Two lines mark the range in the entries below: the one holding "## A guess before measuring" and the one holding "- The two sets". Set down those two and all lines between them, exactly.

(Stored entries)
+ + + + + + +

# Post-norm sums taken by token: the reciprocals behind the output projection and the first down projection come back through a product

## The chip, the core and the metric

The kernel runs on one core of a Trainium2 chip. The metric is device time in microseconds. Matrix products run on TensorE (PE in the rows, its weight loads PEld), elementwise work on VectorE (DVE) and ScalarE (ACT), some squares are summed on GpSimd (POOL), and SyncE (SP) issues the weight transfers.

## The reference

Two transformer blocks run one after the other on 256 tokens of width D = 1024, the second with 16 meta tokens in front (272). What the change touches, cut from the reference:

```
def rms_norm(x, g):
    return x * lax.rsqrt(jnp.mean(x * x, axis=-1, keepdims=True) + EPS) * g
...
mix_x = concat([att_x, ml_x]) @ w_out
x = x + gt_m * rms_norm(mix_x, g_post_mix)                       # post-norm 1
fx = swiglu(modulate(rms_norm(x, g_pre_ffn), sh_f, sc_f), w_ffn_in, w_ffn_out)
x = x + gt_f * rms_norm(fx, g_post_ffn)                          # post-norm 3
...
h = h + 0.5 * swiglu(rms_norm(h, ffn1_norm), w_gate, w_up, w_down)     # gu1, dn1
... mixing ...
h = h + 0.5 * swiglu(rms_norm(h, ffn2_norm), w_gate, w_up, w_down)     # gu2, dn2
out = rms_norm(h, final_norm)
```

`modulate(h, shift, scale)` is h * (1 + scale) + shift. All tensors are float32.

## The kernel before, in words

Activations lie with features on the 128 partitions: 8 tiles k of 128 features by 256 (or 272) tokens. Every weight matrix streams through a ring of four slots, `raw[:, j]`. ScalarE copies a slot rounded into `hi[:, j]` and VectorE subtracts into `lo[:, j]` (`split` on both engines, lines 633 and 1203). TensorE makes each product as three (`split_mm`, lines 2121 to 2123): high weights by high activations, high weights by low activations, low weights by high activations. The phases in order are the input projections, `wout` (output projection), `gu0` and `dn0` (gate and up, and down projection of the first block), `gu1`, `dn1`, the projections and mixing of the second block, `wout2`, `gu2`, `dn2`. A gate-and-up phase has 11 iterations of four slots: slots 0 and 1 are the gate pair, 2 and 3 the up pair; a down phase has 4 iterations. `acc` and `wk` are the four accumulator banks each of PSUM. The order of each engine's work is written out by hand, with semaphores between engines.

+ + + + + + +

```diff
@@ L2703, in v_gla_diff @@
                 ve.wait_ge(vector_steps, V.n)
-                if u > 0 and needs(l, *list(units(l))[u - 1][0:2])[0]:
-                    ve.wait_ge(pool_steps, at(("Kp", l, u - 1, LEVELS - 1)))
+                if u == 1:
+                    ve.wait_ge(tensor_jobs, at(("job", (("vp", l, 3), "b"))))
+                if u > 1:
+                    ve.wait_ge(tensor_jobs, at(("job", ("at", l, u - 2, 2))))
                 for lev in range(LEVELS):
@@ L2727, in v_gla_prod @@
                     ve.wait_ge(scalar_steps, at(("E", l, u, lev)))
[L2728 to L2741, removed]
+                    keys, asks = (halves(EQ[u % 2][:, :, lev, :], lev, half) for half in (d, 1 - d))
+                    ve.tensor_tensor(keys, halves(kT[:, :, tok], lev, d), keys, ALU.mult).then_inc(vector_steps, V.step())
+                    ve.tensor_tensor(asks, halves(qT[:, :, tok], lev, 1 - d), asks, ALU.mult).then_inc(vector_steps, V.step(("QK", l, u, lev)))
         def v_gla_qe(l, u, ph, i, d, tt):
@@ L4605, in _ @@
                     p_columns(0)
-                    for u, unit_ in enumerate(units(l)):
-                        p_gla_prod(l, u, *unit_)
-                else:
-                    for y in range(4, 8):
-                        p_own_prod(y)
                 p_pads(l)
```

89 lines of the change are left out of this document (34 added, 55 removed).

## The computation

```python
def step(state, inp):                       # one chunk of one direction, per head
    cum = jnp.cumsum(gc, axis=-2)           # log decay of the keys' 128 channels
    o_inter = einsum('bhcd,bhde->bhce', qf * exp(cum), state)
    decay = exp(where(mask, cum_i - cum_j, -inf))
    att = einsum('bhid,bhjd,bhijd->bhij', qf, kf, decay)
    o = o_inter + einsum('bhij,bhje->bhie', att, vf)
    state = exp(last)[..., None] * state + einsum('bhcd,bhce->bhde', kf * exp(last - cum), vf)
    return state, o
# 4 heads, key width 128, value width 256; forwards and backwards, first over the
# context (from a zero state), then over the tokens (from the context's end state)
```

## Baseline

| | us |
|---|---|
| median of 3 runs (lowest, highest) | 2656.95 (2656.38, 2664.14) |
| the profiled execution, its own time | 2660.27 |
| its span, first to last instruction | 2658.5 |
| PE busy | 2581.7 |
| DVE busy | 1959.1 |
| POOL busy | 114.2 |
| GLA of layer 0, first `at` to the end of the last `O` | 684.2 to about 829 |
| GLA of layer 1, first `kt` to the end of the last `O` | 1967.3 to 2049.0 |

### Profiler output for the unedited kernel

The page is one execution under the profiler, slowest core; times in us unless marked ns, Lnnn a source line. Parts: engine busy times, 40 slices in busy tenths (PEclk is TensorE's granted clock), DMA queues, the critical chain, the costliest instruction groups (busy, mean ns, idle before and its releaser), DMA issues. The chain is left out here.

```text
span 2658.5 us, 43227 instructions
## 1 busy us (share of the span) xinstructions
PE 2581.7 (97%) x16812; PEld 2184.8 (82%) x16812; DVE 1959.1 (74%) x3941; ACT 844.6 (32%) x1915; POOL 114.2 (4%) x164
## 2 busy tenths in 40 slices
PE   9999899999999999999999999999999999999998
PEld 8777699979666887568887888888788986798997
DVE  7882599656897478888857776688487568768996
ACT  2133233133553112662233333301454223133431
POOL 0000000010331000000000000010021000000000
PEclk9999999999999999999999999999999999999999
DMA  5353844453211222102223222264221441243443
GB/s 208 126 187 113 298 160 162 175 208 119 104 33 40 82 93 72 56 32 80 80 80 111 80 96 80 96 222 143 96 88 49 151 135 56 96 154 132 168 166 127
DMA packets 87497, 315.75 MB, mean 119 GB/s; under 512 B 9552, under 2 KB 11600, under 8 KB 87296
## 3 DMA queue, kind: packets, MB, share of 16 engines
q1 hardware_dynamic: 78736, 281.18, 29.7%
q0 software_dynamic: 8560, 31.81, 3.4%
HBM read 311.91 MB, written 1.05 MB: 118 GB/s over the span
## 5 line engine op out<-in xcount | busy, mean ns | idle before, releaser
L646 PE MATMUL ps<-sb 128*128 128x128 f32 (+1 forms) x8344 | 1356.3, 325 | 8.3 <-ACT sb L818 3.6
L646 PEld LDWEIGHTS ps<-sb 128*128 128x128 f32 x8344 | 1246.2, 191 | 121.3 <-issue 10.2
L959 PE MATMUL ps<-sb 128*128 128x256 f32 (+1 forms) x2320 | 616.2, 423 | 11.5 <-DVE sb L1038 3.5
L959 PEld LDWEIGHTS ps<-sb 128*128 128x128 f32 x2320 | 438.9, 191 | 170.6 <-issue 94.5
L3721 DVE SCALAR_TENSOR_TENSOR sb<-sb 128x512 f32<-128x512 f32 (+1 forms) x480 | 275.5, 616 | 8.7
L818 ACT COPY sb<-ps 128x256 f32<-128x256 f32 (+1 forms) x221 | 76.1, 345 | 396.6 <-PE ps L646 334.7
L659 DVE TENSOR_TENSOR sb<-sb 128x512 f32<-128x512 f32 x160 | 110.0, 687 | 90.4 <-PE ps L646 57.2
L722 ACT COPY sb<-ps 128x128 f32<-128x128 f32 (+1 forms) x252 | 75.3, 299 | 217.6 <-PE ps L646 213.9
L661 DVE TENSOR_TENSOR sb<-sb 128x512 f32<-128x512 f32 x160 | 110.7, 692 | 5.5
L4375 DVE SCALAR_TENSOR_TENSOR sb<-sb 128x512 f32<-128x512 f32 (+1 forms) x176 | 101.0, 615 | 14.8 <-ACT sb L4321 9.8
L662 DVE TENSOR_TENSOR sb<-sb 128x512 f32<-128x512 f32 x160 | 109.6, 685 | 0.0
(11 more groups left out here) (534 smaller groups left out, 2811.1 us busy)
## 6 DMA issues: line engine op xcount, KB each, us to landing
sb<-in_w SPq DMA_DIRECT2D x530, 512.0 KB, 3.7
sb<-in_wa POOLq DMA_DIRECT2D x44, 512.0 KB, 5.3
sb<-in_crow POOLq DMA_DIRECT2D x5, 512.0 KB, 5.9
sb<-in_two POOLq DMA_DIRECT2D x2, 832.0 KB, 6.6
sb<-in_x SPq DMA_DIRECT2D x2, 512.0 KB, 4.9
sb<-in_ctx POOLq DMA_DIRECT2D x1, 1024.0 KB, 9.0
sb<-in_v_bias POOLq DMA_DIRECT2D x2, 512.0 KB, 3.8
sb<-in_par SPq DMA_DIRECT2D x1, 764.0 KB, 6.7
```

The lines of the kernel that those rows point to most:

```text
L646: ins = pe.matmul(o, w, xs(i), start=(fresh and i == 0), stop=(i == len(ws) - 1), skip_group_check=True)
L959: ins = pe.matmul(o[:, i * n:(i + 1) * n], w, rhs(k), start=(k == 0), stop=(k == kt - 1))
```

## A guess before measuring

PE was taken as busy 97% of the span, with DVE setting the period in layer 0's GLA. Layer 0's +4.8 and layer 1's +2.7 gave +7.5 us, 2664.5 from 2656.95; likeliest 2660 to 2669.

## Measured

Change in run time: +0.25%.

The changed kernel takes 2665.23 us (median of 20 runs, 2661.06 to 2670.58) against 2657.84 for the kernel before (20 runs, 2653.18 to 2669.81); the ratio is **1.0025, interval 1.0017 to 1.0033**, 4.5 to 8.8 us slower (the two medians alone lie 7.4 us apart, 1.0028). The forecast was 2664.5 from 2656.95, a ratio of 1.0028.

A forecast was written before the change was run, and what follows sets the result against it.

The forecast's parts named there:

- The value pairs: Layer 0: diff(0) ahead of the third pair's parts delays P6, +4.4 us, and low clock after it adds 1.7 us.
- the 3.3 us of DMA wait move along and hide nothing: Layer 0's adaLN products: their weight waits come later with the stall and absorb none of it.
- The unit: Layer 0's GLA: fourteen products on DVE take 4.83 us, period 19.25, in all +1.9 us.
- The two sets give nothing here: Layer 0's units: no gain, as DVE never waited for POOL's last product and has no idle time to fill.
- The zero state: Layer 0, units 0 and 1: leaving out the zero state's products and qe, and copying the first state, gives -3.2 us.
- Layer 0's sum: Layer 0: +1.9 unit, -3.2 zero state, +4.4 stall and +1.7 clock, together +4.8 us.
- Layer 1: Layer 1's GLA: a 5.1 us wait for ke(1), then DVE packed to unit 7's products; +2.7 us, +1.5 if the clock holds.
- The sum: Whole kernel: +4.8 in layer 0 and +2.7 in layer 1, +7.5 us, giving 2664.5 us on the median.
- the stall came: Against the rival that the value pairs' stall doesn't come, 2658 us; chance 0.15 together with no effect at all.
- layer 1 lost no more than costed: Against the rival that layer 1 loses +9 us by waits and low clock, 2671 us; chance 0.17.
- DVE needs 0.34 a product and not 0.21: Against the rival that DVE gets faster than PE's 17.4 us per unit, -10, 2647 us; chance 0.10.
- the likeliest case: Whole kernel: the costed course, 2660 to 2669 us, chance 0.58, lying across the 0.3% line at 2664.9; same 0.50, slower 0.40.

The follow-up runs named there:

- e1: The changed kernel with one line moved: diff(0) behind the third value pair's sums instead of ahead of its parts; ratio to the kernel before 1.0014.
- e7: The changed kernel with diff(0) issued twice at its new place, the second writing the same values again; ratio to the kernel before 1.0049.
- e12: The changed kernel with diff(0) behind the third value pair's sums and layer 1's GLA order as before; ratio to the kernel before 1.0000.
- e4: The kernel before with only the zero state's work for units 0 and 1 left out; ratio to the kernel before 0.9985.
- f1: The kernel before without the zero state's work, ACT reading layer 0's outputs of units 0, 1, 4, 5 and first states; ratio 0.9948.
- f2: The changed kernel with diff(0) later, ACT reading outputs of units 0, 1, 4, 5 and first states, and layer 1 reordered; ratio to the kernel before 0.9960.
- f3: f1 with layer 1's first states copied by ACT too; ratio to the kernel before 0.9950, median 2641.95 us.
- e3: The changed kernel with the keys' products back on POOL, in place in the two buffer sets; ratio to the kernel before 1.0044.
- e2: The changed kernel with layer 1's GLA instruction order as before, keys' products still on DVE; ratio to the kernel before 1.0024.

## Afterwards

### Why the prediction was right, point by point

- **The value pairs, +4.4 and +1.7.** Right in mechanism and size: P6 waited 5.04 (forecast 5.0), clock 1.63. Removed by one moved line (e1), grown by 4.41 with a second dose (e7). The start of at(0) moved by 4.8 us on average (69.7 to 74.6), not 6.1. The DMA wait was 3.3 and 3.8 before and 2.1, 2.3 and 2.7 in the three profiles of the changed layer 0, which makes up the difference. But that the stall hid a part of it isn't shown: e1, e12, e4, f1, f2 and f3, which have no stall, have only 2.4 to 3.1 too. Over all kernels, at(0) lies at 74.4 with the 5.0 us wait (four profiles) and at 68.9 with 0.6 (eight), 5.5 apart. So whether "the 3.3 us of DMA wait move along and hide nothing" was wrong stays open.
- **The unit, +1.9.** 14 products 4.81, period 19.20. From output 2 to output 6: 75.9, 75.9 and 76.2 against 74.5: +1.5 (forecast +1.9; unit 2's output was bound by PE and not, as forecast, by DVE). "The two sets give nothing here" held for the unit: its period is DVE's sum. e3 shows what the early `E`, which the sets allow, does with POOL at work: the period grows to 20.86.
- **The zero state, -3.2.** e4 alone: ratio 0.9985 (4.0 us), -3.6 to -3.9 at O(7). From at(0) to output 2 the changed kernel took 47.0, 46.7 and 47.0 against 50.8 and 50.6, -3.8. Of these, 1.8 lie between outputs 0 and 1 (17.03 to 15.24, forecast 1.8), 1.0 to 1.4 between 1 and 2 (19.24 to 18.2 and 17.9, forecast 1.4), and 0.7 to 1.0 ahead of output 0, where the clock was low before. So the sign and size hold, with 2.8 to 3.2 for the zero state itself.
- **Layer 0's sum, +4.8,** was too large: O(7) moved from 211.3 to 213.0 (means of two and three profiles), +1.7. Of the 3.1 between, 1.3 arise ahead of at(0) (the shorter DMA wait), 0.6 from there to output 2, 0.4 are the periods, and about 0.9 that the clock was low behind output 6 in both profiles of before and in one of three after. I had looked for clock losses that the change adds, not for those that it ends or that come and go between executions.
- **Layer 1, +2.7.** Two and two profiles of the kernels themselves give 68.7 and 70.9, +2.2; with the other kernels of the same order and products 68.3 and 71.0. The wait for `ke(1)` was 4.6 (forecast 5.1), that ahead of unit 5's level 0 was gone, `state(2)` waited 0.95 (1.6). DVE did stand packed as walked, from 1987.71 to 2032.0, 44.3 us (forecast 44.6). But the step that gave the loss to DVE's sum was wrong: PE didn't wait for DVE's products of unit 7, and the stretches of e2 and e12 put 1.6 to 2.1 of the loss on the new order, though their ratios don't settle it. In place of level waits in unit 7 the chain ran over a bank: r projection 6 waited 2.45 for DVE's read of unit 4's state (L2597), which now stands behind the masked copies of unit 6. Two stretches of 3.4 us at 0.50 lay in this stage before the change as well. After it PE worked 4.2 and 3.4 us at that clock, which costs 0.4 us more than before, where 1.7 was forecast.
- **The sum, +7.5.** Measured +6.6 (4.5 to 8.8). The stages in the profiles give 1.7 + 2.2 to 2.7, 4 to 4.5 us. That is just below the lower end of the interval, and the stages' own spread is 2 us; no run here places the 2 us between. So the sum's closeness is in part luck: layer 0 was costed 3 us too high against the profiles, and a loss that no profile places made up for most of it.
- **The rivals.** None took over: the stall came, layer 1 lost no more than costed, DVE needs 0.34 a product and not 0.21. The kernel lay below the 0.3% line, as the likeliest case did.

+ + + + + + +

## Written response
## A guess before measuring

PE was taken as busy 97% of the span, with DVE setting the period in layer 0's GLA. Layer 0's +4.8 and layer 1's +2.7 gave +7.5 us, 2664.5 from 2656.95; likeliest 2660 to 2669.

## Measured

Change in run time: +0.25%.

The changed kernel takes 2665.23 us (median of 20 runs, 2661.06 to 2670.58) against 2657.84 for the kernel before (20 runs, 2653.18 to 2669.81); the ratio is **1.0025, interval 1.0017 to 1.0033**, 4.5 to 8.8 us slower (the two medians alone lie 7.4 us apart, 1.0028). The forecast was 2664.5 from 2656.95, a ratio of 1.0028.

A forecast was written before the change was run, and what follows sets the result against it.

The forecast's parts named there:

- The value pairs: Layer 0: diff(0) ahead of the third pair's parts delays P6, +4.4 us, and low clock after it adds 1.7 us.
- the 3.3 us of DMA wait move along and hide nothing: Layer 0's adaLN products: their weight waits come later with the stall and absorb none of it.
- The unit: Layer 0's GLA: fourteen products on DVE take 4.83 us, period 19.25, in all +1.9 us.
- The two sets give nothing here: Layer 0's units: no gain, as DVE never waited for POOL's last product and has no idle time to fill.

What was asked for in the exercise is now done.